## Task requirements
Please count how many lines of the data include the word "shape". Give only that number in reply.

══ Dataset content ══

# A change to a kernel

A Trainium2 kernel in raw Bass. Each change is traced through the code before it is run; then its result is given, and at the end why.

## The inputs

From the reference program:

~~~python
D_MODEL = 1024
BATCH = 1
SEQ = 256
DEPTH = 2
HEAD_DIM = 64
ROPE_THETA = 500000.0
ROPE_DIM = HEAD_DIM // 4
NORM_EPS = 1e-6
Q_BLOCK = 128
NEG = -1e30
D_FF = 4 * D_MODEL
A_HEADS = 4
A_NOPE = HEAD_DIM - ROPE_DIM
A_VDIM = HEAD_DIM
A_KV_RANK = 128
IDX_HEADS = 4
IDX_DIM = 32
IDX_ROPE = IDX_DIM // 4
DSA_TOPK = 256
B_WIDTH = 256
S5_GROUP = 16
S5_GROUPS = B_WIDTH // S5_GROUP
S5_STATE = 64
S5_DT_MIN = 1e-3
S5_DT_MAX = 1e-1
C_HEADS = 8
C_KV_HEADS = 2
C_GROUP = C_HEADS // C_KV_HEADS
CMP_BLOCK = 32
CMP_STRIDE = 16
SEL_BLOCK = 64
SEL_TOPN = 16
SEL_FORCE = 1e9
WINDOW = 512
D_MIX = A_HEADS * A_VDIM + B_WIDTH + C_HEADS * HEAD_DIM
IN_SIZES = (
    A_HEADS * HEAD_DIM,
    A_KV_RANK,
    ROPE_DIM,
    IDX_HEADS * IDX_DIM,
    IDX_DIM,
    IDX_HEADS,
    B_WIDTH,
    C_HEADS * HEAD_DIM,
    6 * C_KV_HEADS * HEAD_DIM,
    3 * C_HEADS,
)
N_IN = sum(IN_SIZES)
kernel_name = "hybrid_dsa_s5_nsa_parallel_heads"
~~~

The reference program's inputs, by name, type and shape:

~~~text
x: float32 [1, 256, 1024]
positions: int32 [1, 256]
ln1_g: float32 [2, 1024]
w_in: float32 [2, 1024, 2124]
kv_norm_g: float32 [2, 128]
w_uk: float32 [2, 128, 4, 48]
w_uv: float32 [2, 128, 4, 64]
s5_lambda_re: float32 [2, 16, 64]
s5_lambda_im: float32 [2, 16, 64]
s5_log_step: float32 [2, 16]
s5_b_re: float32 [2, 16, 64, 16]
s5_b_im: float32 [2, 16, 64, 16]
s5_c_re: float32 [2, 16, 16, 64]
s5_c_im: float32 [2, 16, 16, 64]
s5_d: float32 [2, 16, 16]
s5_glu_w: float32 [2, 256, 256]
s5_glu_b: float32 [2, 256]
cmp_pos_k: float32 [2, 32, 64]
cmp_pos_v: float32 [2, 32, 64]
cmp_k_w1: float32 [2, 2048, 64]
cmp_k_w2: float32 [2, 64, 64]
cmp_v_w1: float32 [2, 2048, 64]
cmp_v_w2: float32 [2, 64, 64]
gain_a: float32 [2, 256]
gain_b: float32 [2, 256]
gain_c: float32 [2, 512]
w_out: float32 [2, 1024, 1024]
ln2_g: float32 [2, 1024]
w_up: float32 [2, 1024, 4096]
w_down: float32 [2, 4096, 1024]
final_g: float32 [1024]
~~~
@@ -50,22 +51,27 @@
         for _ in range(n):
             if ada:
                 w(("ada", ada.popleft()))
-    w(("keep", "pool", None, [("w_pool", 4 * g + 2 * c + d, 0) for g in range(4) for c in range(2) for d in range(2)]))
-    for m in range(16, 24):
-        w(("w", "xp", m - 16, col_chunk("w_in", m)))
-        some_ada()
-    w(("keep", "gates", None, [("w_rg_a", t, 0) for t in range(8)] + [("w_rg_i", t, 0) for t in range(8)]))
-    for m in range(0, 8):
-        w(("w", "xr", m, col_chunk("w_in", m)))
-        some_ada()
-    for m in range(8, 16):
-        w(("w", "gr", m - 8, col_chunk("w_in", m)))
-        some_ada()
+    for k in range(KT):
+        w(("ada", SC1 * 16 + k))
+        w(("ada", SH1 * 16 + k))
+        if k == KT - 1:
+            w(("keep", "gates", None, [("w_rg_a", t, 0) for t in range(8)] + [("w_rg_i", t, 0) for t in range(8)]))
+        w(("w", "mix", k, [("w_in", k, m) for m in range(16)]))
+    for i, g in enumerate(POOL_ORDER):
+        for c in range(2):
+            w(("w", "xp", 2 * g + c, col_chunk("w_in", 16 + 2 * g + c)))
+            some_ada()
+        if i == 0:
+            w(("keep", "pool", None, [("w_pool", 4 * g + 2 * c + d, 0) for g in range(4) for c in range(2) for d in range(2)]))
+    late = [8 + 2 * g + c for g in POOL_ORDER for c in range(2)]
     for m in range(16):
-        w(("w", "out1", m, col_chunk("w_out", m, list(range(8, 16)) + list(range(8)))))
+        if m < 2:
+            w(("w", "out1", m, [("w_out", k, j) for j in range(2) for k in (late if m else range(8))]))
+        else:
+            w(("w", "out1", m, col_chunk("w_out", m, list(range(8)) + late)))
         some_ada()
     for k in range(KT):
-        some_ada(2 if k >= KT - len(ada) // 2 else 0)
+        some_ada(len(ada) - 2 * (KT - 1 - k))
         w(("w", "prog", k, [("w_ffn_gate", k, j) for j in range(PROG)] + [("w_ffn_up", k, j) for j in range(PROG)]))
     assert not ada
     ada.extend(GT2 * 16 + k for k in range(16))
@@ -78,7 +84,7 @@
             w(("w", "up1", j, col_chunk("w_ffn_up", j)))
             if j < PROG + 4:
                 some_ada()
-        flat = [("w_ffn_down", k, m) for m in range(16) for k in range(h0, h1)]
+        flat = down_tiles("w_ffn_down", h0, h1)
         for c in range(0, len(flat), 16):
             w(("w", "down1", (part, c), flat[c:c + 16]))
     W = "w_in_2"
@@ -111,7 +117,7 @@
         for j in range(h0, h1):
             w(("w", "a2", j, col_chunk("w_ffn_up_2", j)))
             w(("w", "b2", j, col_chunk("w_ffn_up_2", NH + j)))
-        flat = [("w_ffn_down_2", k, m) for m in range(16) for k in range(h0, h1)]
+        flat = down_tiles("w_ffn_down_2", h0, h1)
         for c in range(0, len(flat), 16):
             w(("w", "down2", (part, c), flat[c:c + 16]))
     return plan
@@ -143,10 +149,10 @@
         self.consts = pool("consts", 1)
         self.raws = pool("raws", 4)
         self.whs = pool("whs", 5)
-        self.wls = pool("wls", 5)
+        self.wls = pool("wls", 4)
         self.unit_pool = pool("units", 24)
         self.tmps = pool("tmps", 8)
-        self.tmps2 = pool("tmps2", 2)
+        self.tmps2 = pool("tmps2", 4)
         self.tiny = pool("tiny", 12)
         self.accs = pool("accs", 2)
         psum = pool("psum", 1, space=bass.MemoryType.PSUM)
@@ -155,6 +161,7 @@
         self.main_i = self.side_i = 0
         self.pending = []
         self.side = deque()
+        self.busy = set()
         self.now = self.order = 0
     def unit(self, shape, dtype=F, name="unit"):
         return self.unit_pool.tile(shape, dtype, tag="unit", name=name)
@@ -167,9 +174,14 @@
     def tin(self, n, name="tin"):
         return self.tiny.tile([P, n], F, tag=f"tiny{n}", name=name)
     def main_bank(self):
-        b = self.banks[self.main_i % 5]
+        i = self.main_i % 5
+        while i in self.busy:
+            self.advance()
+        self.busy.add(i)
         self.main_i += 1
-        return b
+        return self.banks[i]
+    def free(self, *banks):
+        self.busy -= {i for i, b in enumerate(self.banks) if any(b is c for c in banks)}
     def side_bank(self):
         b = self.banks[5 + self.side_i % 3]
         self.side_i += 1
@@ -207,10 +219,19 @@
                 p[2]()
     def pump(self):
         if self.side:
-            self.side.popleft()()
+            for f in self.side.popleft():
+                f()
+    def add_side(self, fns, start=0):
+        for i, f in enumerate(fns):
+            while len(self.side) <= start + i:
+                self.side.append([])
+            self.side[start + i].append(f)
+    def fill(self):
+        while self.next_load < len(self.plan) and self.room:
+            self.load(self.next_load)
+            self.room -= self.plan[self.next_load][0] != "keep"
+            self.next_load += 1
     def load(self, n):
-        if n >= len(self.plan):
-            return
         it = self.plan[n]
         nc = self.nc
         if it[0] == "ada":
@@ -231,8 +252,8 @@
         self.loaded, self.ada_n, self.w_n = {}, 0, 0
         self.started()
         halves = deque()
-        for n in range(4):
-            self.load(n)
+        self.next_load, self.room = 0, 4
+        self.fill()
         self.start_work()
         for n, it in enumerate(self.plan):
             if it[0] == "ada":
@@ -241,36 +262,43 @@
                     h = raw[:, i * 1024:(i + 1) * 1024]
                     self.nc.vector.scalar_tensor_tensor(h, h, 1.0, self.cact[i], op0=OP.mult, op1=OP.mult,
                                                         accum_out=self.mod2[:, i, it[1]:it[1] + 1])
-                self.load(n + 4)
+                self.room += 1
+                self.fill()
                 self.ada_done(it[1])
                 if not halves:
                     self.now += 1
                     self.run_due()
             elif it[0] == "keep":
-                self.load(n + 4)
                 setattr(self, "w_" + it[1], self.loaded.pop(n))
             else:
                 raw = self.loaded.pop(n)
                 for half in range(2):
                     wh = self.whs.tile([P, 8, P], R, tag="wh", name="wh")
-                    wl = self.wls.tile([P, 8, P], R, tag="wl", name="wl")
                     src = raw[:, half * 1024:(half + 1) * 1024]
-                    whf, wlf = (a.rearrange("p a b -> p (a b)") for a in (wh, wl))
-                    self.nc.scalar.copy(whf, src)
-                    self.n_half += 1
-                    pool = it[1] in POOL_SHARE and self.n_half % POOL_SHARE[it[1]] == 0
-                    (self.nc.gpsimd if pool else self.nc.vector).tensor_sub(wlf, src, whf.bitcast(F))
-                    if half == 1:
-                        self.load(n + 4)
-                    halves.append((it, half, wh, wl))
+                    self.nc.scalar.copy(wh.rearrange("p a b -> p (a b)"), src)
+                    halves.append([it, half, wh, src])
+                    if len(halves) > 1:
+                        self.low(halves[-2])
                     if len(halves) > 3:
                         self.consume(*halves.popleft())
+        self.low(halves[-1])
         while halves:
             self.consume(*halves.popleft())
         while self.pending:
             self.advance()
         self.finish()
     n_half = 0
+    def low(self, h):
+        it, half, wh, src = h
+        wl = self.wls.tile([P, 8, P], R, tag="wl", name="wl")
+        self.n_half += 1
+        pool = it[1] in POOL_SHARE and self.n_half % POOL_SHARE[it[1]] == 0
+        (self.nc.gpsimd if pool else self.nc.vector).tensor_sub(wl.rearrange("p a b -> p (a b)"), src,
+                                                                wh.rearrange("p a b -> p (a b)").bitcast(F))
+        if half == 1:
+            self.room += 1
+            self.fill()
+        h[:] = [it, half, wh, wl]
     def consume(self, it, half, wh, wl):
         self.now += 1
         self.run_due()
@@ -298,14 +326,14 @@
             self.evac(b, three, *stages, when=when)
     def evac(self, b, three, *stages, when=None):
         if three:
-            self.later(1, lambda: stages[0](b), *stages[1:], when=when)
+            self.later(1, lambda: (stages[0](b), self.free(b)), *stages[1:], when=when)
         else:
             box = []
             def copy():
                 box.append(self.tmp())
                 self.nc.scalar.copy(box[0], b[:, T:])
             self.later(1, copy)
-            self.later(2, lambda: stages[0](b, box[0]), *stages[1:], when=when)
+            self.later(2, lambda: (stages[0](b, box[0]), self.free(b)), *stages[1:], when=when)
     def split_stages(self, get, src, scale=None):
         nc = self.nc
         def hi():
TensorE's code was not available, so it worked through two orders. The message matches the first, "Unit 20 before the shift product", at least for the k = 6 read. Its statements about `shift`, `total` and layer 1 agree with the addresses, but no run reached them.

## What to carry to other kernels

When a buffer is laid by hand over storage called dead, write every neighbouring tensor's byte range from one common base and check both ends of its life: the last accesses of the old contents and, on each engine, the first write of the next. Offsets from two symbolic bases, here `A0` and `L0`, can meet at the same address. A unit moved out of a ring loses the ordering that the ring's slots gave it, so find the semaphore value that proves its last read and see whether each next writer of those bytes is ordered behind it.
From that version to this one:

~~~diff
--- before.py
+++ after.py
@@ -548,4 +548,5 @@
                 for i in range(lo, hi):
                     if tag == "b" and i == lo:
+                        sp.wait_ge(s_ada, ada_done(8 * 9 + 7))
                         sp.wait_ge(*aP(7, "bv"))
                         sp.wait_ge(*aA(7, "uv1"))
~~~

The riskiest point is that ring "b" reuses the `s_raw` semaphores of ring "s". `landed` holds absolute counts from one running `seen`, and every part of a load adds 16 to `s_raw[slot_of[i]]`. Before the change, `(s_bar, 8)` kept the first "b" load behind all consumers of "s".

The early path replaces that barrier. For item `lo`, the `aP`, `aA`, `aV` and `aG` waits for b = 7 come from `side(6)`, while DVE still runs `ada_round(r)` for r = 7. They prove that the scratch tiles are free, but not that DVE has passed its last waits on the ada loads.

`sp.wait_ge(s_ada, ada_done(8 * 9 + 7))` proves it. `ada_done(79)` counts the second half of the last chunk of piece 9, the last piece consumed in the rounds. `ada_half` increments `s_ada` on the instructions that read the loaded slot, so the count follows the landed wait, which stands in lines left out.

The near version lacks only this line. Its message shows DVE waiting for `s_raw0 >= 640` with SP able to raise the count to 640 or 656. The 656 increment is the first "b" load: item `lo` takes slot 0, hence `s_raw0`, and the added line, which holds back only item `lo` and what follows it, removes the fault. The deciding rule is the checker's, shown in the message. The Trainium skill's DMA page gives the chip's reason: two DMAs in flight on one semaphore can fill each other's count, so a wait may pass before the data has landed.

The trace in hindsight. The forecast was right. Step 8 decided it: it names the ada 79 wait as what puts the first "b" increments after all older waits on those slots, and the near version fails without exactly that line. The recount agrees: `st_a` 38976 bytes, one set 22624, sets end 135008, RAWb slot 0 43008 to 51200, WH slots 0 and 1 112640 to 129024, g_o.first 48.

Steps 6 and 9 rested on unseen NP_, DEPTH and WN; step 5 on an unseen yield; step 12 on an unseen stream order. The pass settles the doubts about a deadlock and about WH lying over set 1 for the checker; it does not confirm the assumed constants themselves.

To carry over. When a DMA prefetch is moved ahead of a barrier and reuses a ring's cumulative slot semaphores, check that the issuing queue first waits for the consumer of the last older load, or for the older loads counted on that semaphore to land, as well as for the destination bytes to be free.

═══

## Expected answer
3